Collected data:
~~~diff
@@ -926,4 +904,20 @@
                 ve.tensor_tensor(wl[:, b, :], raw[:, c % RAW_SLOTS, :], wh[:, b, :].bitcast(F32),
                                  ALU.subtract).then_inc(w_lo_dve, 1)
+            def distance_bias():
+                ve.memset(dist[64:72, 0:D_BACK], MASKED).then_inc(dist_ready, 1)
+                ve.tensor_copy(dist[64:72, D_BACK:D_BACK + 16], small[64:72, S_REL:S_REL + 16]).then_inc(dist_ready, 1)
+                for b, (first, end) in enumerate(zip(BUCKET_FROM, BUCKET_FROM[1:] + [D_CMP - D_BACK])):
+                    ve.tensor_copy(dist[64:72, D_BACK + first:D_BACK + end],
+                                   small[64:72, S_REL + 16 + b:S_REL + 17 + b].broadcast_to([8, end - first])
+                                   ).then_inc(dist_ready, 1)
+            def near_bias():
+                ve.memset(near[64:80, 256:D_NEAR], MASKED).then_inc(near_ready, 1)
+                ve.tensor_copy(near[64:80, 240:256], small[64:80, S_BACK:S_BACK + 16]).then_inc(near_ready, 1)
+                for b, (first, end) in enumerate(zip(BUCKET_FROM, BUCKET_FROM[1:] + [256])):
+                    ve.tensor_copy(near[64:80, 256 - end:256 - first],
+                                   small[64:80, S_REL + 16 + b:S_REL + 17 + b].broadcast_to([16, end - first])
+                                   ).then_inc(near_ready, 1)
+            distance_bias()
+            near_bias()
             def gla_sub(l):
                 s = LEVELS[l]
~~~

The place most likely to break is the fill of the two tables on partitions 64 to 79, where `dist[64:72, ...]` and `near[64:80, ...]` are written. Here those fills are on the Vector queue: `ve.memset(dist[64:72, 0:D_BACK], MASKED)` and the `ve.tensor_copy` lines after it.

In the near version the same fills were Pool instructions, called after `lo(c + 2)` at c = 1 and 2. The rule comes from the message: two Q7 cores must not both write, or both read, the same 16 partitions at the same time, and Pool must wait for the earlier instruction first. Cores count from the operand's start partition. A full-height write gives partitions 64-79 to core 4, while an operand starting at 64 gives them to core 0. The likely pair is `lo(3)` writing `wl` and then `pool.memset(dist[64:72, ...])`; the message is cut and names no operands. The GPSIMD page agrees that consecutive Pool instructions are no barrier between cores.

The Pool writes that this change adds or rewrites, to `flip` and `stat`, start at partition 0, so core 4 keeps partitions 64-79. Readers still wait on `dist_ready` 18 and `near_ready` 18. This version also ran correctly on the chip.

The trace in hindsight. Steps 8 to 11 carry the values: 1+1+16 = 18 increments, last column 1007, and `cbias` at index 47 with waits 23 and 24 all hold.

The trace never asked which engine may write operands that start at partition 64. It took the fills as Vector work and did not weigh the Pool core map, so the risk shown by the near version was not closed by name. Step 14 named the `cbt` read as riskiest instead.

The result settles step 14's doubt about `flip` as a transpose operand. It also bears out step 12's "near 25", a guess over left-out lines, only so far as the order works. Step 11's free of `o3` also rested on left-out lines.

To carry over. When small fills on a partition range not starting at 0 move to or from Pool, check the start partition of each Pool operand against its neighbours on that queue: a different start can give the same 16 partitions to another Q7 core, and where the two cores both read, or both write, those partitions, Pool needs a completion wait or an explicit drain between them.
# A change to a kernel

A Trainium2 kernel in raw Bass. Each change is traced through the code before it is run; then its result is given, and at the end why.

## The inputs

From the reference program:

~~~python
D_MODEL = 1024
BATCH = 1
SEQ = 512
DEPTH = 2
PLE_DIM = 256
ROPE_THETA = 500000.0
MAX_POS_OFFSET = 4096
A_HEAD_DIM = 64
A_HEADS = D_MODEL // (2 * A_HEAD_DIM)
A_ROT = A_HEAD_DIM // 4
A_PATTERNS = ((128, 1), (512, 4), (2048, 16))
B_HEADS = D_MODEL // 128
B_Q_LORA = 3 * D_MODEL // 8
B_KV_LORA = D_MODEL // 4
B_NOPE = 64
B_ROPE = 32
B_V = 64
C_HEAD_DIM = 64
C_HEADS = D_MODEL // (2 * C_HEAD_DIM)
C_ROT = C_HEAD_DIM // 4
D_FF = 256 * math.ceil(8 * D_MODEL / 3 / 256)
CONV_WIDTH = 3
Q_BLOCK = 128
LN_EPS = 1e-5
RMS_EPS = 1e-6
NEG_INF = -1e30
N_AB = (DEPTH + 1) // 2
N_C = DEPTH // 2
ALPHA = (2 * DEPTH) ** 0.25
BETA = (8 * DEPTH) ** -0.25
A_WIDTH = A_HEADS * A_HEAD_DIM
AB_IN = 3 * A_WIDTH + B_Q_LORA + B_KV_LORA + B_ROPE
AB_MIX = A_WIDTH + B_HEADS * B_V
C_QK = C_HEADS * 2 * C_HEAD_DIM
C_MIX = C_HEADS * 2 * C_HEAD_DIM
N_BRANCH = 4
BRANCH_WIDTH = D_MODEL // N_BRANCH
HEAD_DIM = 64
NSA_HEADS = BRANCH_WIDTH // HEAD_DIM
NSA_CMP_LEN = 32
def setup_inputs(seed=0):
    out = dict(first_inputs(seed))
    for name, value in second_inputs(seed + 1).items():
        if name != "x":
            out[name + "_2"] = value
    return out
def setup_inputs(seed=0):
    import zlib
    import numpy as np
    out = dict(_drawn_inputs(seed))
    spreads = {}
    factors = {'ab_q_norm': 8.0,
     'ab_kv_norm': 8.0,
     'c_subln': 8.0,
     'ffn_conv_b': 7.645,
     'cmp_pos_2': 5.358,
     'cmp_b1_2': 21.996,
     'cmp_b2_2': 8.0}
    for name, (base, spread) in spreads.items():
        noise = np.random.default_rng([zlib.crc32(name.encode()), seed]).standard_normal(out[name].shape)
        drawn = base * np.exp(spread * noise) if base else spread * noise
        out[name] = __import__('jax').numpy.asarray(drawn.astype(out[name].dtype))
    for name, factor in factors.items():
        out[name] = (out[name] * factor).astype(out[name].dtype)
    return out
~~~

- **TASK DIRECTIONS**:
Each line of the records that contains the string "Vector" must be copied.

- **ANSWER FOR THIS EXERCISE**:
The place most likely to break is the fill of the two tables on partitions 64 to 79, where `dist[64:72, ...]` and `near[64:80, ...]` are written. Here those fills are on the Vector queue: `ve.memset(dist[64:72, 0:D_BACK], MASKED)` and the `ve.tensor_copy` lines after it.
The trace never asked which engine may write operands that start at partition 64. It took the fills as Vector work and did not weigh the Pool core map, so the risk shown by the near version was not closed by name. Step 14 named the `cbt` read as riskiest instead.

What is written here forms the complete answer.